_GIVEN RECORDS:_
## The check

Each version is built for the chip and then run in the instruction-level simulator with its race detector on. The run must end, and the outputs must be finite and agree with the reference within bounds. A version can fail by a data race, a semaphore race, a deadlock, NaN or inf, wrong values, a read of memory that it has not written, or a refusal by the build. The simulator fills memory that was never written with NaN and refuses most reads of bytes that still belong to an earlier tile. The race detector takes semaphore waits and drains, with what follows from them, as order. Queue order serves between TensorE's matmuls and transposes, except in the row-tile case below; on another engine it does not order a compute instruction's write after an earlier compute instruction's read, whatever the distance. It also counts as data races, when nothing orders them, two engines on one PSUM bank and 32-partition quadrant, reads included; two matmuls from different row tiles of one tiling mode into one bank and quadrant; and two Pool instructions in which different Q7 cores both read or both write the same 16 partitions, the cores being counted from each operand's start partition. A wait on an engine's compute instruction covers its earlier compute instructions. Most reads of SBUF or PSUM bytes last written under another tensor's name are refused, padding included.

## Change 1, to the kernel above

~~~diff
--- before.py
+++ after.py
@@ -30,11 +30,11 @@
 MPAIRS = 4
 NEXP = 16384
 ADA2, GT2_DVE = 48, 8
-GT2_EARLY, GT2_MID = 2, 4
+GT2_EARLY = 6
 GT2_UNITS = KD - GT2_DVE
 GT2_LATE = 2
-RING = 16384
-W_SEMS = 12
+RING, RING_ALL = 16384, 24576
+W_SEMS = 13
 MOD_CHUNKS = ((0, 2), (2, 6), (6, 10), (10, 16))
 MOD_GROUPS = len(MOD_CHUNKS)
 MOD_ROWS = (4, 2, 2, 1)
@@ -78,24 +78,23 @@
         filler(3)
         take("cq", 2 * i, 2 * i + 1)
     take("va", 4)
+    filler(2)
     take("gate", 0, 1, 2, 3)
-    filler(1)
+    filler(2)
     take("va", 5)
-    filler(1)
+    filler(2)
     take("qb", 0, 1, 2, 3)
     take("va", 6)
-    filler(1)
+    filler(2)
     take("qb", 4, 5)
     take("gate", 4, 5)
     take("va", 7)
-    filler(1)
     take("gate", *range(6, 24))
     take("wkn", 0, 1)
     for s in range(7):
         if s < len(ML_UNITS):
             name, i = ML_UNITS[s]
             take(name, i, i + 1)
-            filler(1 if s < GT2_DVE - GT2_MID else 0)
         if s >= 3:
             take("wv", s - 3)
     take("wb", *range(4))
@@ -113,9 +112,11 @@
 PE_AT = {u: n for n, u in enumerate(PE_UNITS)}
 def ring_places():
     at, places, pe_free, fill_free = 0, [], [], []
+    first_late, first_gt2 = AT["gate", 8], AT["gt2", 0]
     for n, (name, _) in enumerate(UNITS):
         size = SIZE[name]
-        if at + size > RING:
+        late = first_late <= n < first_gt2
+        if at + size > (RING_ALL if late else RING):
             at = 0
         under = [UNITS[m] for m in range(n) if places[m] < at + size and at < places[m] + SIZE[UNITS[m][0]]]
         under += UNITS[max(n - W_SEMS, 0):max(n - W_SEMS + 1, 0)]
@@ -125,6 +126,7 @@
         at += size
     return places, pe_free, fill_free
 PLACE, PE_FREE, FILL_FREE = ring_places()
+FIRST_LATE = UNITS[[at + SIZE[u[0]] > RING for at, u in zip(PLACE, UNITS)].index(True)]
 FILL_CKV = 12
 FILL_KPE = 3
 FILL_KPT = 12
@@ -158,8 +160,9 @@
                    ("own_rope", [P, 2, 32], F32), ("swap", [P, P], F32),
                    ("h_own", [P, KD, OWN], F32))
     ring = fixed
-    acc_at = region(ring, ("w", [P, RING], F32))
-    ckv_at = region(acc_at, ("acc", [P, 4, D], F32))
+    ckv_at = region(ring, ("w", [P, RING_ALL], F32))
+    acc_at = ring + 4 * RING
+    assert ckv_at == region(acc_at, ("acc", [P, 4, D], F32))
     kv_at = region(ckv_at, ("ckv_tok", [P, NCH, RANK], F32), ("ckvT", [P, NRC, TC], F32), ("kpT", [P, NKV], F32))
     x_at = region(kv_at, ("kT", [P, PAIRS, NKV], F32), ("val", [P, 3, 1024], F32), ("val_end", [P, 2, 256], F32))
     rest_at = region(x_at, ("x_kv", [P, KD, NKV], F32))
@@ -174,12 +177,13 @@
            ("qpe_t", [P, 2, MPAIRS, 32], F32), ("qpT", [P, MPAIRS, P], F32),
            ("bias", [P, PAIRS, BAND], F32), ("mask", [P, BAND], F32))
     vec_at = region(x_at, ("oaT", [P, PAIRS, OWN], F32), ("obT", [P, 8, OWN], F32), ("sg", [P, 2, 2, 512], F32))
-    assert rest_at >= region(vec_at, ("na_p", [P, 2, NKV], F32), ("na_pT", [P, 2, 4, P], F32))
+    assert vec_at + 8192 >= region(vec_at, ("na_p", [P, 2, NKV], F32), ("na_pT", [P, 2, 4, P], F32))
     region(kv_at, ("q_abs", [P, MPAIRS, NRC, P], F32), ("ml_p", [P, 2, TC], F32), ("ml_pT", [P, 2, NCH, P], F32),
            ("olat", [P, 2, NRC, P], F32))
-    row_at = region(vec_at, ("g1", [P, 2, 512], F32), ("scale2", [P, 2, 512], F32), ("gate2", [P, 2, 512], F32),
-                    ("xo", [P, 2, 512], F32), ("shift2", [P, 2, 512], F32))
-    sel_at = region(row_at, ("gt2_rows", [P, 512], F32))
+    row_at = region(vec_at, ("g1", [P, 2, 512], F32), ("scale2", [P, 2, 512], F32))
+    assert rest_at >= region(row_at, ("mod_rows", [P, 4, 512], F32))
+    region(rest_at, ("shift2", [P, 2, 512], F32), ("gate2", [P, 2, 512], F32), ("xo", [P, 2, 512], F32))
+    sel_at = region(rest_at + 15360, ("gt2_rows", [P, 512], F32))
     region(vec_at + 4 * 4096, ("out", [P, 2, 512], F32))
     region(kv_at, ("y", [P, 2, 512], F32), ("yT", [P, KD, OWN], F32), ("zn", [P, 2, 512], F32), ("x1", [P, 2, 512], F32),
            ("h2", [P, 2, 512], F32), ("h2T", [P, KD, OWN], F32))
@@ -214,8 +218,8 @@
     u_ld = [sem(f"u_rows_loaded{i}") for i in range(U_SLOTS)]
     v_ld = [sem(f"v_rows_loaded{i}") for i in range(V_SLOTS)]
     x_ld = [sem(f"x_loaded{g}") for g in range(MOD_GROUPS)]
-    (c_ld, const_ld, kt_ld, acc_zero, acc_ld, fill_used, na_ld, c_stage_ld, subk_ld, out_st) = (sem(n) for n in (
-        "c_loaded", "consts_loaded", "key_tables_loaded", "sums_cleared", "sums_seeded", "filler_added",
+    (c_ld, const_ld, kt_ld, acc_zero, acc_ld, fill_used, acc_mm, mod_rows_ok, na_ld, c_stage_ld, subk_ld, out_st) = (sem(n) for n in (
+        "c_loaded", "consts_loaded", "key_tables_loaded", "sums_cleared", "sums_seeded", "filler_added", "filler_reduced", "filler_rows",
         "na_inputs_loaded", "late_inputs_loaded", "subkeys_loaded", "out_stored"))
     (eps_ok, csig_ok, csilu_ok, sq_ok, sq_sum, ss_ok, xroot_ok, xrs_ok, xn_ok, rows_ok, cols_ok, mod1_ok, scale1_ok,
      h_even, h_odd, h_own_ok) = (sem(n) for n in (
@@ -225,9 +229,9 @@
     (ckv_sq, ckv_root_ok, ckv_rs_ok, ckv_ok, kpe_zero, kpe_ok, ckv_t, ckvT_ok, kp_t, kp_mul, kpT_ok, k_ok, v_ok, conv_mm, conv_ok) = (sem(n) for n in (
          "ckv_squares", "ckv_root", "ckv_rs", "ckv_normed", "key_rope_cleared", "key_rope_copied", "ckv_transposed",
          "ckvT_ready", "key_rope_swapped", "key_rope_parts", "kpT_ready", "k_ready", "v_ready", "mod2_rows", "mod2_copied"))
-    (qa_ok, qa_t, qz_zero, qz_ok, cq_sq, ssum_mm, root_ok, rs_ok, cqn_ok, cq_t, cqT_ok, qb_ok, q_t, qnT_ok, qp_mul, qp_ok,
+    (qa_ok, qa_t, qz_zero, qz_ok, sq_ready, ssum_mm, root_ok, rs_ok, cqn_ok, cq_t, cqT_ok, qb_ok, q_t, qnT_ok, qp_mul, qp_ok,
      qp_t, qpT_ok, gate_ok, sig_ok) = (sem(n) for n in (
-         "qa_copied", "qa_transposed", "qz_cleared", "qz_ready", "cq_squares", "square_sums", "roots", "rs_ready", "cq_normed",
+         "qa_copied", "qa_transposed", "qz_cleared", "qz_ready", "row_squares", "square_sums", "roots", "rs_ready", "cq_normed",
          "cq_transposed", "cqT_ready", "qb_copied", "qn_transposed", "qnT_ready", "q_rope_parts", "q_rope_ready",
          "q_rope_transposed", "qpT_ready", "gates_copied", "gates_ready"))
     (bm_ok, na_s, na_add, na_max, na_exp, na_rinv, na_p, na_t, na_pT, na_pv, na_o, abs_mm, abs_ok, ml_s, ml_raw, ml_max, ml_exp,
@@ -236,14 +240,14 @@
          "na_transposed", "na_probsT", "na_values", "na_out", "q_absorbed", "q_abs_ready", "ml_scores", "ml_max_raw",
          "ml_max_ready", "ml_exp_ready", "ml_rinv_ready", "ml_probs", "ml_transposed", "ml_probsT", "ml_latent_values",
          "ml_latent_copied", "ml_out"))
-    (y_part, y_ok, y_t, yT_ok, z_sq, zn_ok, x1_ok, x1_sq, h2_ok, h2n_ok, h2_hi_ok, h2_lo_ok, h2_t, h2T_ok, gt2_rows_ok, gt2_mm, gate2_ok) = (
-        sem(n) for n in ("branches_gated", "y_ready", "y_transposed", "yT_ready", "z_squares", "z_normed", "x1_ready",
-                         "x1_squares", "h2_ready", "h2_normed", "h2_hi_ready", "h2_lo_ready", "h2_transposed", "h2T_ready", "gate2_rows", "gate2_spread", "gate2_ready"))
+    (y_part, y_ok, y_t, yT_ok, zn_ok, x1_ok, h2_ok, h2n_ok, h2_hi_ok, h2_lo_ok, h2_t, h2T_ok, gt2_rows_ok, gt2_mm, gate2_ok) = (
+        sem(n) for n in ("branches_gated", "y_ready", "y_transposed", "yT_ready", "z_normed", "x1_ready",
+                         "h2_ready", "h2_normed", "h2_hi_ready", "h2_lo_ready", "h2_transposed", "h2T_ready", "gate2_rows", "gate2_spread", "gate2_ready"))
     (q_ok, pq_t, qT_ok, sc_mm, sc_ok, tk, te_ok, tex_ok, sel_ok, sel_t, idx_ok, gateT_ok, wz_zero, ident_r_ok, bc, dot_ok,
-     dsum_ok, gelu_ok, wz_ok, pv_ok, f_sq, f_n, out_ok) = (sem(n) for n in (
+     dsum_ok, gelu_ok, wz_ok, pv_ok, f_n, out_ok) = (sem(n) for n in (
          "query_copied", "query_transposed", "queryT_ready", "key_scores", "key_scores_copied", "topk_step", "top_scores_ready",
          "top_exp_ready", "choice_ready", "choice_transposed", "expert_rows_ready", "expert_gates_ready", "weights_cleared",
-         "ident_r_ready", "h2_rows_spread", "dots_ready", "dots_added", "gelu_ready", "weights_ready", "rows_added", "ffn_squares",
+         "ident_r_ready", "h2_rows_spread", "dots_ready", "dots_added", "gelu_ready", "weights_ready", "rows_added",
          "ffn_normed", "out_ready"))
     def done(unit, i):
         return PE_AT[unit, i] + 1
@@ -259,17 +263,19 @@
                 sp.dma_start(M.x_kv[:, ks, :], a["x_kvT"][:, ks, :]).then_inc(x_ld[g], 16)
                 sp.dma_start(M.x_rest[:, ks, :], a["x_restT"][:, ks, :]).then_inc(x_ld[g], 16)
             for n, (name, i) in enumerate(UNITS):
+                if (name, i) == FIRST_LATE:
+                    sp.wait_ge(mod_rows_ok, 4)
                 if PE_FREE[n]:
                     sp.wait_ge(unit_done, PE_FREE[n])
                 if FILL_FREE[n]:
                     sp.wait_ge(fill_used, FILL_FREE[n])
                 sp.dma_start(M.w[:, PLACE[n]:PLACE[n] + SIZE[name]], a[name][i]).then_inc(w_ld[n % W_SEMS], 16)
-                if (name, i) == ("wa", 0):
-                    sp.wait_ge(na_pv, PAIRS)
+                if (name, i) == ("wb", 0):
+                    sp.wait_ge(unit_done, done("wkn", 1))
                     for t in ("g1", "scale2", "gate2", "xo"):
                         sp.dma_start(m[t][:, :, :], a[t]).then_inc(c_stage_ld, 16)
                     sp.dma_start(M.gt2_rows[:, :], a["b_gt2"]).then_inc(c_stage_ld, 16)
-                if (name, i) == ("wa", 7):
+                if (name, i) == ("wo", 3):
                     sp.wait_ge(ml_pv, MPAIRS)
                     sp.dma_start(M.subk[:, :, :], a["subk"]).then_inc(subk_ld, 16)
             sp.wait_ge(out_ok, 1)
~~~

==

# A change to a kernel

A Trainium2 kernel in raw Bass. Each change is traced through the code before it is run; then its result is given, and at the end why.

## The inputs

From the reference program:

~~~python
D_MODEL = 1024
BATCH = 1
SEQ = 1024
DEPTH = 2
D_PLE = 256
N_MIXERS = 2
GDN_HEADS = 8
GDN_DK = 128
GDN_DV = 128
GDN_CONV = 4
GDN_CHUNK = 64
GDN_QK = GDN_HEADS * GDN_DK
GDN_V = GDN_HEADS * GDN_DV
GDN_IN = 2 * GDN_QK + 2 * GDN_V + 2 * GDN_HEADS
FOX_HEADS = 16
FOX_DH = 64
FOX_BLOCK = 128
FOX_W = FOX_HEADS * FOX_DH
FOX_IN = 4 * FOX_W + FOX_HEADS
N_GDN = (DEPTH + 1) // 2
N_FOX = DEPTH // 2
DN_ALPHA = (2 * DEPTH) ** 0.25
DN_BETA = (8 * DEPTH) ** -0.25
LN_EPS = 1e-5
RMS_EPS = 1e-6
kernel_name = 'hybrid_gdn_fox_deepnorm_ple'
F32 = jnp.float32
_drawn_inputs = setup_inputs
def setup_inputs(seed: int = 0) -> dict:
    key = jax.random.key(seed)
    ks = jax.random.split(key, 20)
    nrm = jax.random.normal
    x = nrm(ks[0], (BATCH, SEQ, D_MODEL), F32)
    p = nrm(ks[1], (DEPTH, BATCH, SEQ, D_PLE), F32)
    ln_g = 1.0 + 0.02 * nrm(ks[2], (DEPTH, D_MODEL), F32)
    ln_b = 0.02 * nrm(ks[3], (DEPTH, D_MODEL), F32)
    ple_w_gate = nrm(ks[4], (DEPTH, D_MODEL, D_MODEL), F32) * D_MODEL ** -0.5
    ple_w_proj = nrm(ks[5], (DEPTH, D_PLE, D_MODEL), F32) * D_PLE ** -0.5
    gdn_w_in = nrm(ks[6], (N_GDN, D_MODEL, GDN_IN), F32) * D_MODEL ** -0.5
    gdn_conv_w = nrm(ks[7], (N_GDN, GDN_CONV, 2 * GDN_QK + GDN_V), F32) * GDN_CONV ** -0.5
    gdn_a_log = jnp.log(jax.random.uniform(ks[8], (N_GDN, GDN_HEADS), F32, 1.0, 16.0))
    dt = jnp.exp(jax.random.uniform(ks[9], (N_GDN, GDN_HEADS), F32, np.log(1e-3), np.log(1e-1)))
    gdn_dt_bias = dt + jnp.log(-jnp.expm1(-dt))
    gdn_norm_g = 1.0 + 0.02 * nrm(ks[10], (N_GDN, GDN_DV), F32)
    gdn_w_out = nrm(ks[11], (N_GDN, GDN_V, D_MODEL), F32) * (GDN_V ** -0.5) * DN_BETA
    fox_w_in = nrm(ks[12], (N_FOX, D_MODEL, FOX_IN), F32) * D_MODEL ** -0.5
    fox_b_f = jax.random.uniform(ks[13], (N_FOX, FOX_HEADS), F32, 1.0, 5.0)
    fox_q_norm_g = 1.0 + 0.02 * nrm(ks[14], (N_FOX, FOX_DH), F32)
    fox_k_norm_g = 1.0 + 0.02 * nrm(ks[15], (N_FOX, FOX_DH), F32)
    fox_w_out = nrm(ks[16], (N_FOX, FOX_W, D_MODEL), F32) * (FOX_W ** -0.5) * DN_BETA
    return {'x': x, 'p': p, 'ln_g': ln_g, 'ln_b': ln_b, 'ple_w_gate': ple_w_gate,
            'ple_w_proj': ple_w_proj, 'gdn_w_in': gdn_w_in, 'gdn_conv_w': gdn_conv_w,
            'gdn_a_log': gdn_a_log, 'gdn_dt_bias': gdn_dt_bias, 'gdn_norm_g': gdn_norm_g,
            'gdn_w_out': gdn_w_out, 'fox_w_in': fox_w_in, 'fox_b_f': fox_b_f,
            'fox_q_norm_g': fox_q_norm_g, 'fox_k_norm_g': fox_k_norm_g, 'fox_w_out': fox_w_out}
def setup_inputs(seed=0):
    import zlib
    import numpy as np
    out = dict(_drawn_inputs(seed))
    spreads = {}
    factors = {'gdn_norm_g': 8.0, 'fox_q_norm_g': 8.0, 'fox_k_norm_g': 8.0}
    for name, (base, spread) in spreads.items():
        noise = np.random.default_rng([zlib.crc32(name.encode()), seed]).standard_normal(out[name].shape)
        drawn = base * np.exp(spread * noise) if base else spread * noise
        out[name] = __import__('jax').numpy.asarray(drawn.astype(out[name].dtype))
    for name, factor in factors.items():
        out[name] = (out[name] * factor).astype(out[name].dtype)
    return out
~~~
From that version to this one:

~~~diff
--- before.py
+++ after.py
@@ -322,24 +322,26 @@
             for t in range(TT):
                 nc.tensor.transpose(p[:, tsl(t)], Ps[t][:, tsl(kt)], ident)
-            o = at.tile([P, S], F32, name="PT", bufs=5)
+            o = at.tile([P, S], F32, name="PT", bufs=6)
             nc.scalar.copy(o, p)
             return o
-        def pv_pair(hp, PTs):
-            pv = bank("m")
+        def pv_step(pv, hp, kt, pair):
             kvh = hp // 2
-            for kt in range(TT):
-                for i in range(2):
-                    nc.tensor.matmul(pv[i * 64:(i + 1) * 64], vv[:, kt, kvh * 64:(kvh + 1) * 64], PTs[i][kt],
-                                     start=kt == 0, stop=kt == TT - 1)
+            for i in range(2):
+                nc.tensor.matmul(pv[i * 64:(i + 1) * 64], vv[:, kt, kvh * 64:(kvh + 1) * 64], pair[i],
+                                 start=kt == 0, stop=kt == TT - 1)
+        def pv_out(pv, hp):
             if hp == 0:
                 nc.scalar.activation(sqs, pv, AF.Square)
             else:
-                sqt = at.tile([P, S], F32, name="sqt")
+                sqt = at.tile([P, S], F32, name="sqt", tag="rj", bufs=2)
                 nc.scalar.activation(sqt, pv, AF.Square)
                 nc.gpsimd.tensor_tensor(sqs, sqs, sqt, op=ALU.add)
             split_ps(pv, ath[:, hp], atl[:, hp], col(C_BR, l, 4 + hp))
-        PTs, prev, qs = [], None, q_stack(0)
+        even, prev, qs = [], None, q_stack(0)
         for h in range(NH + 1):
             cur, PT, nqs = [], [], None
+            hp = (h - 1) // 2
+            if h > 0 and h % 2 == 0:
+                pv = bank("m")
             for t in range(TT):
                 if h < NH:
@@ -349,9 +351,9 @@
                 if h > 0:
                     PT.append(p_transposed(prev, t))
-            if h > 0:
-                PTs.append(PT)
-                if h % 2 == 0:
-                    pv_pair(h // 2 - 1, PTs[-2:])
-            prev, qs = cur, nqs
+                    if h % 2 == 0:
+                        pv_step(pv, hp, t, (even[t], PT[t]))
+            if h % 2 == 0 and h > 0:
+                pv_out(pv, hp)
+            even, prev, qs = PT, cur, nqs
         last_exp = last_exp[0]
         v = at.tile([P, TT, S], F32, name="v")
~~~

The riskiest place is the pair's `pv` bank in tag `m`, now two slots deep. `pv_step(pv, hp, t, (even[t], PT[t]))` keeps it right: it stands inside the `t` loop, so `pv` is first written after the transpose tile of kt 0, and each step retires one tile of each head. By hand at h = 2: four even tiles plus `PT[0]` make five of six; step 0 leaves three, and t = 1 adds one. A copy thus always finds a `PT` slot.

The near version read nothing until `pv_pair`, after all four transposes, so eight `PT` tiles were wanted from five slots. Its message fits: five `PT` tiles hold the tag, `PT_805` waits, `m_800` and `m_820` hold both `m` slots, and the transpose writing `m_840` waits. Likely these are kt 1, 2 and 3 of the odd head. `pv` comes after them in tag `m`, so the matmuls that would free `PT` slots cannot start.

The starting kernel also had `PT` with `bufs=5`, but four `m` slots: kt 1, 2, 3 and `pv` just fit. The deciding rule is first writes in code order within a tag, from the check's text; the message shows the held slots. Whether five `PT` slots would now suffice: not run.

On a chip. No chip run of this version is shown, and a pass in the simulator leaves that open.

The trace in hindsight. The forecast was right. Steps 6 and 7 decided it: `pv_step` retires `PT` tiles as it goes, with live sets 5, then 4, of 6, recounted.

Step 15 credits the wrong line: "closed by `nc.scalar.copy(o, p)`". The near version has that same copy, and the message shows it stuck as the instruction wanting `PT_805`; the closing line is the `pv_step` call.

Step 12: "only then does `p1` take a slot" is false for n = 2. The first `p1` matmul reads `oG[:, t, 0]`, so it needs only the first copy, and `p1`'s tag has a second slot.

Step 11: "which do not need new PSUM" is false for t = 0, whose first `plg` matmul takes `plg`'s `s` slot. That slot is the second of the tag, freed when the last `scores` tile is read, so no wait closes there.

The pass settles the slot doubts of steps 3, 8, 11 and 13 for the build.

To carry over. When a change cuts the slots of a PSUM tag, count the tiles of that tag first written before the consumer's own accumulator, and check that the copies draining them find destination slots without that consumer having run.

_EXERCISE BRIEF:_ Scan the data above and report each line in which "astype" is present.

_RESULT BELOW:_
        out[name] = __import__('jax').numpy.asarray(drawn.astype(out[name].dtype))
        out[name] = (out[name] * factor).astype(out[name].dtype)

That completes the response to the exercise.